* Your instructions
Every line of the entries below from the one containing "It fits 32." to the one containing "must be counted.", both ends included, must be written out exactly. No other line belongs in the answer.

* Data for the task
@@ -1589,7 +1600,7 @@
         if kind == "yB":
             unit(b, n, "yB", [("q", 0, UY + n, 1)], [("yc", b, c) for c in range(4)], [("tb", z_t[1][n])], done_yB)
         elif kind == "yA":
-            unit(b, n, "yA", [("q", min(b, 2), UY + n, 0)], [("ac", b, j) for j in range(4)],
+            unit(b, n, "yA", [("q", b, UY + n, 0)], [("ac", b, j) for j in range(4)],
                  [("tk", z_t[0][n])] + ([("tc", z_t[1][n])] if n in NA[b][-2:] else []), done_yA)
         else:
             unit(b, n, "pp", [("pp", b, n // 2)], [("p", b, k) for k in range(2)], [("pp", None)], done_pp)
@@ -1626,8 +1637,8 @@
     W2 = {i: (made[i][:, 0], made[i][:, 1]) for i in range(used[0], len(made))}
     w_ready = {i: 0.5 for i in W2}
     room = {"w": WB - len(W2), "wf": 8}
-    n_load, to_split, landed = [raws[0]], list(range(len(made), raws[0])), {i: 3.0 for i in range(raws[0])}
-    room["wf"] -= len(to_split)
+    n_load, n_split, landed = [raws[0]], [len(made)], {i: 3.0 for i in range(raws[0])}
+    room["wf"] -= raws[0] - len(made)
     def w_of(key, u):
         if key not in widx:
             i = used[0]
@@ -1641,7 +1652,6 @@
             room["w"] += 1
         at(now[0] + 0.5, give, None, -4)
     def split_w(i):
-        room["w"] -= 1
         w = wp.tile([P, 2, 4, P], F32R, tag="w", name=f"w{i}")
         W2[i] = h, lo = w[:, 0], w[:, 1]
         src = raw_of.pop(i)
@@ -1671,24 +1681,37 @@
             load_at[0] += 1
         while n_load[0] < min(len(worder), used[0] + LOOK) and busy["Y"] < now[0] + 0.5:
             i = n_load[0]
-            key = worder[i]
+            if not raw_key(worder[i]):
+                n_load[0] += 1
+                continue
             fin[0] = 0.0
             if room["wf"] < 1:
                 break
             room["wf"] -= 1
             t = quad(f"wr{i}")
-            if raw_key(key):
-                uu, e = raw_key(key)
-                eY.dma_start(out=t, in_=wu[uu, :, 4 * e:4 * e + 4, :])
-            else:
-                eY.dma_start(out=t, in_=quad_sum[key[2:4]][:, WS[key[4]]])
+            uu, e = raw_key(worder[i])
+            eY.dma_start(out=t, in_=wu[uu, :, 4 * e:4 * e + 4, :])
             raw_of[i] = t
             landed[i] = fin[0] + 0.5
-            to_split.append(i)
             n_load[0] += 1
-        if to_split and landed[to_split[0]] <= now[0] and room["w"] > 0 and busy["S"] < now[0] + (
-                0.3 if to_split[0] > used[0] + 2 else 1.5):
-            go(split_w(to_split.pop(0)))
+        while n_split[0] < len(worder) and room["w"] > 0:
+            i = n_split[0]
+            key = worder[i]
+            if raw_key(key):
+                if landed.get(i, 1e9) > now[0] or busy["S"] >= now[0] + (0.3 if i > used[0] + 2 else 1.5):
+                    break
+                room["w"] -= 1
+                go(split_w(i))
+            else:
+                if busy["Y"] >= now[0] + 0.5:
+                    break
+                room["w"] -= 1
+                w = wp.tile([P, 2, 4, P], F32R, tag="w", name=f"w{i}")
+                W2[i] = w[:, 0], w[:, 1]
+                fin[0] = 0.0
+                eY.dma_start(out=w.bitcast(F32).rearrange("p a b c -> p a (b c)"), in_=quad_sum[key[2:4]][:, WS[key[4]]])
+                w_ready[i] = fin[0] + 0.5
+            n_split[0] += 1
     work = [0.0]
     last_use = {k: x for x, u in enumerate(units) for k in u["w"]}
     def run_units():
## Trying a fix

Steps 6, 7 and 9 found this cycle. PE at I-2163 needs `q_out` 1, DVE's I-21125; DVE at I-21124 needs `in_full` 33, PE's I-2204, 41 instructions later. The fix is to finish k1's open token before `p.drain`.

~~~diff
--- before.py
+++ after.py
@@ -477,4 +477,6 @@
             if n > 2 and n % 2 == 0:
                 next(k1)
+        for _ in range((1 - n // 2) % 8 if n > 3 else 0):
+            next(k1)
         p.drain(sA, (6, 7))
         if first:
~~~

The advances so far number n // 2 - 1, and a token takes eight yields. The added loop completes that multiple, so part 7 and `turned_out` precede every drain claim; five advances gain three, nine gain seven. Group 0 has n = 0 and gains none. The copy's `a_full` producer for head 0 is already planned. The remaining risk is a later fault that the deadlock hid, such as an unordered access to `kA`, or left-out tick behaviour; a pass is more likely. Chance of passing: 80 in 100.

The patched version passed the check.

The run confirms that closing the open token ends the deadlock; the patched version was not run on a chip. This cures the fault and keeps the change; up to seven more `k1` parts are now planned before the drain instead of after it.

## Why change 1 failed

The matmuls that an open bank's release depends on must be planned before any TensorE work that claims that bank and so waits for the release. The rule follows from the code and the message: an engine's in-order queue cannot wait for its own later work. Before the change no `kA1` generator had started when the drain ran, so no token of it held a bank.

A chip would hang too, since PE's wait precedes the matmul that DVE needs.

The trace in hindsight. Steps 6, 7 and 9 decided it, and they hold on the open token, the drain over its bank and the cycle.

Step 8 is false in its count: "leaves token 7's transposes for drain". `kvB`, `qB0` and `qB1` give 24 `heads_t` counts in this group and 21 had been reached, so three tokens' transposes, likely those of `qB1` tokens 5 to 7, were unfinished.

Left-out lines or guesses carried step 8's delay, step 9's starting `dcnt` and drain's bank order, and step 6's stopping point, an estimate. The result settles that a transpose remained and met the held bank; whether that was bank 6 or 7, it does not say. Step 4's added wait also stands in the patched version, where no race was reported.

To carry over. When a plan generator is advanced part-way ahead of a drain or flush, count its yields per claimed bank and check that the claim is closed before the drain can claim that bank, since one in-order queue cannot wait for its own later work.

...

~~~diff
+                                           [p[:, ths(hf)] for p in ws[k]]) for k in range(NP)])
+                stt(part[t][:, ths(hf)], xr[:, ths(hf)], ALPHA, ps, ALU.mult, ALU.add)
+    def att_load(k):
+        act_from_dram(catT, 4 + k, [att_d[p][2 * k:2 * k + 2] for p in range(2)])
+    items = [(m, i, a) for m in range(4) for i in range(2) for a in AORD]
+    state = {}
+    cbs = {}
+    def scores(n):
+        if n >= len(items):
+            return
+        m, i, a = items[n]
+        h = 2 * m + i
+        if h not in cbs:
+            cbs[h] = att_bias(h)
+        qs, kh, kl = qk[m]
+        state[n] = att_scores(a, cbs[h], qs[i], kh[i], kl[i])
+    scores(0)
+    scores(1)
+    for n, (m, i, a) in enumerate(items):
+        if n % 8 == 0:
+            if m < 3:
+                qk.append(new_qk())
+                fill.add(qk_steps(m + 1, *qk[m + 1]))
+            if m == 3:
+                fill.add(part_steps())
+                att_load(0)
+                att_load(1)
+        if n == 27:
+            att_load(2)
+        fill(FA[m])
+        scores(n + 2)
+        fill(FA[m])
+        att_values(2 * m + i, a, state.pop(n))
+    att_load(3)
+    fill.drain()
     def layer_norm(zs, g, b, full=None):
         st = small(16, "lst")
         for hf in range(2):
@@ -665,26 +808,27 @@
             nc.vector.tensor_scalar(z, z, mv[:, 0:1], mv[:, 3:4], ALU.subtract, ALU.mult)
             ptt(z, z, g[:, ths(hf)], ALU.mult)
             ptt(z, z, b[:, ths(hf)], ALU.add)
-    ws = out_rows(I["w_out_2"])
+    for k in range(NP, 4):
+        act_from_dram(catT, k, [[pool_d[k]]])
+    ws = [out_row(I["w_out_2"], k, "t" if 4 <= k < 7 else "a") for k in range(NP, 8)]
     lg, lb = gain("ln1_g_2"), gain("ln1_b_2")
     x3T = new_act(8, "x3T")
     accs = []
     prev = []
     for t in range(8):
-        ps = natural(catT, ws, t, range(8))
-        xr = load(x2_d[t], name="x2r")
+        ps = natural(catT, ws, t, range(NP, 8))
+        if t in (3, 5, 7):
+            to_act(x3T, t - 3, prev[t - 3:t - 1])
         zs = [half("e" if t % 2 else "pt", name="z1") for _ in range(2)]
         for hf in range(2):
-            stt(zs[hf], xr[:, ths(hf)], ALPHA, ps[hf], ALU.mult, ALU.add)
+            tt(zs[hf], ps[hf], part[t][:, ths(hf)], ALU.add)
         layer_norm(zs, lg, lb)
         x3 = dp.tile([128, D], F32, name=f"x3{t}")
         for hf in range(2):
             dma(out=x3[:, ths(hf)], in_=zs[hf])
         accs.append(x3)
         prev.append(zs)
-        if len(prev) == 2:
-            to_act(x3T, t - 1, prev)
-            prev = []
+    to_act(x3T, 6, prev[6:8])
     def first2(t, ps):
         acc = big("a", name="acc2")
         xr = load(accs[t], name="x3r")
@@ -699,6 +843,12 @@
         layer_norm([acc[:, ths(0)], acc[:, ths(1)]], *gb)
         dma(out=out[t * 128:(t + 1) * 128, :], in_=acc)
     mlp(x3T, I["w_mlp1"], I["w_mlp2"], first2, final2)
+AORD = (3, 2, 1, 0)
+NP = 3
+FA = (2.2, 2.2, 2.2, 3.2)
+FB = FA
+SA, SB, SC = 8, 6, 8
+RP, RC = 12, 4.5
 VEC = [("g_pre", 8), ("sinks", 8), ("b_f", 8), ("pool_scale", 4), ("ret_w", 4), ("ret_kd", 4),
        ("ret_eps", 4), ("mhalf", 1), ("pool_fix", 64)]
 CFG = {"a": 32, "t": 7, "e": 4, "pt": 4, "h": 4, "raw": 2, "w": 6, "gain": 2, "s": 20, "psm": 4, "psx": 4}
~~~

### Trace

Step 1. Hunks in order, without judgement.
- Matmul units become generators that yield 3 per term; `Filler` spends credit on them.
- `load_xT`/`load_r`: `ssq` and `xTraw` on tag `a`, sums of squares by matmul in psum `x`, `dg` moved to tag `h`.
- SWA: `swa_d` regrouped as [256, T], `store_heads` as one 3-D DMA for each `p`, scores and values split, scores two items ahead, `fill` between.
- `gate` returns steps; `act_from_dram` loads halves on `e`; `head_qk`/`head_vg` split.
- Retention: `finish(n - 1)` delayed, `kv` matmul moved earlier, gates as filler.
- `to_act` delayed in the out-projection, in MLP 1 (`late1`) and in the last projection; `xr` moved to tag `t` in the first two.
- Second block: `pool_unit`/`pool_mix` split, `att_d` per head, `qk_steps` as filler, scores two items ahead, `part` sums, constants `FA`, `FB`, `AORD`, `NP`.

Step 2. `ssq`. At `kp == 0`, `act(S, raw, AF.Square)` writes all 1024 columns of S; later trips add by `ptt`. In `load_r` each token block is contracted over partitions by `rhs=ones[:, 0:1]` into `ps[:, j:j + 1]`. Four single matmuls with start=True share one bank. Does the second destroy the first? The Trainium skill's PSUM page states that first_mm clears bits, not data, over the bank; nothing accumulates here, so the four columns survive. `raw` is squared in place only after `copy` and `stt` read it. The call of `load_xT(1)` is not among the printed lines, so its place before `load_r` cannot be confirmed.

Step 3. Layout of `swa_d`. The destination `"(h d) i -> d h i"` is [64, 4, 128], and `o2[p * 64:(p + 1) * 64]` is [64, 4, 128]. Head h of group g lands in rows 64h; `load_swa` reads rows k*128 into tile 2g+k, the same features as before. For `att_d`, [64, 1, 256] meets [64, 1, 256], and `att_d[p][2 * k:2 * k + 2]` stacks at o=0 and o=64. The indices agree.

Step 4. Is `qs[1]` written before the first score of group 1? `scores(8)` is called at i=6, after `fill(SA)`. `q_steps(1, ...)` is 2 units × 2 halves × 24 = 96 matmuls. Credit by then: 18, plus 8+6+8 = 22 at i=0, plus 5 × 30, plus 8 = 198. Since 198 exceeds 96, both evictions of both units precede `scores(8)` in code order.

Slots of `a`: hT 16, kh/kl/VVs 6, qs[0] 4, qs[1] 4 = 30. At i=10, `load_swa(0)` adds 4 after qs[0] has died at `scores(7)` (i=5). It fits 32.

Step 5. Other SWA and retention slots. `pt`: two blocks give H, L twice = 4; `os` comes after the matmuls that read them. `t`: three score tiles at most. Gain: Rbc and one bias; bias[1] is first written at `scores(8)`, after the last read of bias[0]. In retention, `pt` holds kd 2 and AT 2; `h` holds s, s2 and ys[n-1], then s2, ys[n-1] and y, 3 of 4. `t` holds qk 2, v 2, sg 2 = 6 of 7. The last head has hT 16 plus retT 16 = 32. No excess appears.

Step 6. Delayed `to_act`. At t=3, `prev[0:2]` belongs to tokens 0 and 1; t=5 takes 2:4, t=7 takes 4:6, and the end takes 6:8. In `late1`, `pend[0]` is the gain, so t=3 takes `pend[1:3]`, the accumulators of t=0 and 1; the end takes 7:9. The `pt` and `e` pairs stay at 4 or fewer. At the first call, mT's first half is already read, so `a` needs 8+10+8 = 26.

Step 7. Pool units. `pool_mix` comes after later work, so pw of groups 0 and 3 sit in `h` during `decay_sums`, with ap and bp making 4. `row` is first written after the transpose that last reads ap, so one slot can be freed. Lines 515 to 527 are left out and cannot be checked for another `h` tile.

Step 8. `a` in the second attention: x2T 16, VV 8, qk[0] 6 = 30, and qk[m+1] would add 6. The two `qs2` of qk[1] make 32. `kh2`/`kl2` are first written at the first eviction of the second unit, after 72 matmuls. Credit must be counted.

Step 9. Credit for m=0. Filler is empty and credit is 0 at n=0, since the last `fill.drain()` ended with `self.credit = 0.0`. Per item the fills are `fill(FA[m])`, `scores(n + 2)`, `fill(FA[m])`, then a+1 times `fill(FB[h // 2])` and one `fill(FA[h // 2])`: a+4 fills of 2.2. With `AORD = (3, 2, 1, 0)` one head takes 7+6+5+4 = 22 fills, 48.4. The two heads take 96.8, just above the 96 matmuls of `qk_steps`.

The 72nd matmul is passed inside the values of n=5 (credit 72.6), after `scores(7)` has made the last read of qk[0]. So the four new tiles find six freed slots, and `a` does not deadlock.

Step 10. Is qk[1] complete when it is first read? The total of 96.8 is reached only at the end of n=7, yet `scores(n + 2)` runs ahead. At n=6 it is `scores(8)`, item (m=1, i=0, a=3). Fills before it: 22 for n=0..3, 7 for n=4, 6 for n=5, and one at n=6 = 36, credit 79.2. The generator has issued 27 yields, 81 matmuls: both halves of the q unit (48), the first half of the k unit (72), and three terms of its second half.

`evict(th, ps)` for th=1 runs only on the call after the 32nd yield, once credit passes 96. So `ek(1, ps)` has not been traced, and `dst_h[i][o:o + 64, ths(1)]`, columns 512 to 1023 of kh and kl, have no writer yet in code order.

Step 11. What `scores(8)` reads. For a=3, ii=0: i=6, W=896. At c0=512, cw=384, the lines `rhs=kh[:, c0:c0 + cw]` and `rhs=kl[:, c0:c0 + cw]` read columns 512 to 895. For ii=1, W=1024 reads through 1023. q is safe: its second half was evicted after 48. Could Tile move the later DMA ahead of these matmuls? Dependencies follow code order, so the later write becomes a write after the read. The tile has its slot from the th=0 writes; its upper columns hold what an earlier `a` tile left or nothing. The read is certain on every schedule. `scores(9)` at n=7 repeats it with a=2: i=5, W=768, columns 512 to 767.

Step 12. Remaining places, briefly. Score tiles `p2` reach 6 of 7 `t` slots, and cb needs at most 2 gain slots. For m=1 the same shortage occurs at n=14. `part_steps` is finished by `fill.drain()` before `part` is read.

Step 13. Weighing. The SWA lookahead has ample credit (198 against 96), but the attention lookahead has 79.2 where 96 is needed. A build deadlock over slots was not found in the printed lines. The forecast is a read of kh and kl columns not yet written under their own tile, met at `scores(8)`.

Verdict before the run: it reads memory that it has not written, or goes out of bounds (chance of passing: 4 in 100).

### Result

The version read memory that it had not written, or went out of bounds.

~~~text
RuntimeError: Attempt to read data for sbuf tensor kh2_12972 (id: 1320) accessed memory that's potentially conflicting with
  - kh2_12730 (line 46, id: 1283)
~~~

* * *

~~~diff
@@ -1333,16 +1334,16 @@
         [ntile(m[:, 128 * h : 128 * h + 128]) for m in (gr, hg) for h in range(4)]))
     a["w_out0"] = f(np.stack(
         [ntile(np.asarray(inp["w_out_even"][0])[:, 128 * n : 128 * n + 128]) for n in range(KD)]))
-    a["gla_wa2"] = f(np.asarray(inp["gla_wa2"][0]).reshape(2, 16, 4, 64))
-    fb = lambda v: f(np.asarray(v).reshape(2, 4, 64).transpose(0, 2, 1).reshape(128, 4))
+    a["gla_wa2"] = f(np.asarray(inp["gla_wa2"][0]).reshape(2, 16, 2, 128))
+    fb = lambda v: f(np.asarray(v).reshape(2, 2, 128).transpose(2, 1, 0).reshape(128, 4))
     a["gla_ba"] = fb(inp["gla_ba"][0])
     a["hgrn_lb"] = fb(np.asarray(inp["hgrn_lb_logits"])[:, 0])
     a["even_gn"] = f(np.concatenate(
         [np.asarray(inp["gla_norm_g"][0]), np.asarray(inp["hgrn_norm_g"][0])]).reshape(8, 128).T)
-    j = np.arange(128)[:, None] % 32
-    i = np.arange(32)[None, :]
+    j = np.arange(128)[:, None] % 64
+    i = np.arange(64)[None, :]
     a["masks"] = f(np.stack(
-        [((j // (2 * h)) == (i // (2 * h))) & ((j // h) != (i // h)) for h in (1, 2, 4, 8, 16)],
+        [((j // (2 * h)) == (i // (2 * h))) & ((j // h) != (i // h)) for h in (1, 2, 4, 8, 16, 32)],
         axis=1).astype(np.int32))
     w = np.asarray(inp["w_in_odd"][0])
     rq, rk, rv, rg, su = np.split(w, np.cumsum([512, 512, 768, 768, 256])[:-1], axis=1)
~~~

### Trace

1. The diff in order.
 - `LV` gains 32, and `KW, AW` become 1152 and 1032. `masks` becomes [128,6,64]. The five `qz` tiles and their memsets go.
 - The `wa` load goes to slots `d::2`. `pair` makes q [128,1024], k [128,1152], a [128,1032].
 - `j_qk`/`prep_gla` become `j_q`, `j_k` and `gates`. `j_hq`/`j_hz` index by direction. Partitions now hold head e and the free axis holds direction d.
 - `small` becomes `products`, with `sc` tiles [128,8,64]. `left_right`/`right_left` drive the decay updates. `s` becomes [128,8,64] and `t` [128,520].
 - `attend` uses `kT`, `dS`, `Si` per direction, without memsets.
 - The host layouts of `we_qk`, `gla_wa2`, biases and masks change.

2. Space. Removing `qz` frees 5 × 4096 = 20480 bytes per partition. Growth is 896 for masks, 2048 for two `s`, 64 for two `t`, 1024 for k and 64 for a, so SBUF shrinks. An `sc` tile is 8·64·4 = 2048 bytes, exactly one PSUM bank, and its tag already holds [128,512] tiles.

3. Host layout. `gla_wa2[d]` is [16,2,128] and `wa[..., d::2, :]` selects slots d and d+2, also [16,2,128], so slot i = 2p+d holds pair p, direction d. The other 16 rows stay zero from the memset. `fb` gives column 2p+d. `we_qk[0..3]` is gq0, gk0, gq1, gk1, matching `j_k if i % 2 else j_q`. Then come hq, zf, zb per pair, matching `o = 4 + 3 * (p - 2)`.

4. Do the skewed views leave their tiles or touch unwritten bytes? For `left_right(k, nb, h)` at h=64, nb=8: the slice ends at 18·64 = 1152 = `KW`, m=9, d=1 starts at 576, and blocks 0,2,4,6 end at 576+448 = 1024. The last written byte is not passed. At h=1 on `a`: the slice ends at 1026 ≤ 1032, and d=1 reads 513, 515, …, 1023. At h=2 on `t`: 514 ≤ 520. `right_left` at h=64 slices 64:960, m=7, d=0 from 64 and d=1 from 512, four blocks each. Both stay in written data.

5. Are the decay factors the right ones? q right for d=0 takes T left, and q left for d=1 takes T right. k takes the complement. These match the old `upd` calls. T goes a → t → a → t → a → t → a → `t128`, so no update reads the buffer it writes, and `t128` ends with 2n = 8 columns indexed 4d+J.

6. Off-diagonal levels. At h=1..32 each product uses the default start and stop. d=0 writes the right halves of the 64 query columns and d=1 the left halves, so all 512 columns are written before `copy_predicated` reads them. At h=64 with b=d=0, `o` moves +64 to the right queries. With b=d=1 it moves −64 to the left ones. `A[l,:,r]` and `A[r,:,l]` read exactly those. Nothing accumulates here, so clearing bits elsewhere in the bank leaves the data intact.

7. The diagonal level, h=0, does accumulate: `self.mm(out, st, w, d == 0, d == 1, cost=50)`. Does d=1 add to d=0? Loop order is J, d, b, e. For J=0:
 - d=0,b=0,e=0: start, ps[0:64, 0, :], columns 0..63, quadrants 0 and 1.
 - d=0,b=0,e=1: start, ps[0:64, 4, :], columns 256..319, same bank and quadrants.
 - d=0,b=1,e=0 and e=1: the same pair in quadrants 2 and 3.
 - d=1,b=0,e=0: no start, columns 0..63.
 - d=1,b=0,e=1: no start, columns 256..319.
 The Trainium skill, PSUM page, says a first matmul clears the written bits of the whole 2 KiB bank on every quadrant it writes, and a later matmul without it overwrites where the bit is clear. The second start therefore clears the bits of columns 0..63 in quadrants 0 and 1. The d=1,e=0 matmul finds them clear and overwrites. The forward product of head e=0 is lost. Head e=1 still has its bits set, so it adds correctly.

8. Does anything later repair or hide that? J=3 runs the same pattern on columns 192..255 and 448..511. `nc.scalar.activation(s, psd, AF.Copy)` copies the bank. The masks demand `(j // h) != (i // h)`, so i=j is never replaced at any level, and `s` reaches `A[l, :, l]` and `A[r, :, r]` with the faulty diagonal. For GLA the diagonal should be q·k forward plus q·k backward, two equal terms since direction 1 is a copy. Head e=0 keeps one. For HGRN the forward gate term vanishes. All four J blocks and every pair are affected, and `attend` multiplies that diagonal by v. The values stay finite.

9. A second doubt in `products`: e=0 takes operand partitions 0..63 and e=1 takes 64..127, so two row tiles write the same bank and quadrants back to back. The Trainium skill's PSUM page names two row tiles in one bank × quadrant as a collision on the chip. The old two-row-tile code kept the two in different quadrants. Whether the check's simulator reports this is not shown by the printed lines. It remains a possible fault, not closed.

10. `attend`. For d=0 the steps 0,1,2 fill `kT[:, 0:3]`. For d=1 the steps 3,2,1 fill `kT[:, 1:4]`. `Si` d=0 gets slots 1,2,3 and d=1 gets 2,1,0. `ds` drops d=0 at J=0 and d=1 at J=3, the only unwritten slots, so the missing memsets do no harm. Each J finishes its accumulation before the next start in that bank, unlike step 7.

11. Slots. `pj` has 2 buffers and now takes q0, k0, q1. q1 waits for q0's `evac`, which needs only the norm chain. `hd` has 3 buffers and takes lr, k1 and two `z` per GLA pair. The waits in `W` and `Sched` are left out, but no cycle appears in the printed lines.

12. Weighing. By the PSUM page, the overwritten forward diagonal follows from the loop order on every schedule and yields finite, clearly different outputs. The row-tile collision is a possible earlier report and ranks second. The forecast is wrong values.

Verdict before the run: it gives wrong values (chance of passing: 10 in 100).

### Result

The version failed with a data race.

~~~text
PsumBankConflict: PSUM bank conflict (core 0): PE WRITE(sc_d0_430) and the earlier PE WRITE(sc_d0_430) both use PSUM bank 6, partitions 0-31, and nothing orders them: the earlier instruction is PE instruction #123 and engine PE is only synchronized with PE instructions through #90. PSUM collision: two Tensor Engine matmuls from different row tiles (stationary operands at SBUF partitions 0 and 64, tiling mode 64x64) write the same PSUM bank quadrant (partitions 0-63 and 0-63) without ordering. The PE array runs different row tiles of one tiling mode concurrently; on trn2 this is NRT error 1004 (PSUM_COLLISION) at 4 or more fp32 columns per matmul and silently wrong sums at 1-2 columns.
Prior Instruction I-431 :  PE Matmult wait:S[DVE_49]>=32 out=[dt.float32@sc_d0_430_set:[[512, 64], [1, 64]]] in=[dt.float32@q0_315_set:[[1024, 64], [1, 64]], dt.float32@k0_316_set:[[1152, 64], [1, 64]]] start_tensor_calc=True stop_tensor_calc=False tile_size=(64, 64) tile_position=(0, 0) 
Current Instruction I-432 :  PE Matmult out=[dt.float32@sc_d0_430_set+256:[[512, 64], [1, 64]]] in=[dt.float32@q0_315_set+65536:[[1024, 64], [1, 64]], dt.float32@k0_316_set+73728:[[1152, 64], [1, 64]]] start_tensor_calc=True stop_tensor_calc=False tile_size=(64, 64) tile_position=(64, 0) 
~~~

* Problem solution
Slots of `a`: hT 16, kh/kl/VVs 6, qs[0] 4, qs[1] 4 = 30. At i=10, `load_swa(0)` adds 4 after qs[0] has died at `scores(7)` (i=5). It fits 32.

Step 5. Other SWA and retention slots. `pt`: two blocks give H, L twice = 4; `os` comes after the matmuls that read them. `t`: three score tiles at most. Gain: Rbc and one bias; bias[1] is first written at `scores(8)`, after the last read of bias[0]. In retention, `pt` holds kd 2 and AT 2; `h` holds s, s2 and ys[n-1], then s2, ys[n-1] and y, 3 of 4. `t` holds qk 2, v 2, sg 2 = 6 of 7. The last head has hT 16 plus retT 16 = 32. No excess appears.

Step 6. Delayed `to_act`. At t=3, `prev[0:2]` belongs to tokens 0 and 1; t=5 takes 2:4, t=7 takes 4:6, and the end takes 6:8. In `late1`, `pend[0]` is the gain, so t=3 takes `pend[1:3]`, the accumulators of t=0 and 1; the end takes 7:9. The `pt` and `e` pairs stay at 4 or fewer. At the first call, mT's first half is already read, so `a` needs 8+10+8 = 26.

Step 7. Pool units. `pool_mix` comes after later work, so pw of groups 0 and 3 sit in `h` during `decay_sums`, with ap and bp making 4. `row` is first written after the transpose that last reads ap, so one slot can be freed. Lines 515 to 527 are left out and cannot be checked for another `h` tile.

Step 8. `a` in the second attention: x2T 16, VV 8, qk[0] 6 = 30, and qk[m+1] would add 6. The two `qs2` of qk[1] make 32. `kh2`/`kl2` are first written at the first eviction of the second unit, after 72 matmuls. Credit must be counted.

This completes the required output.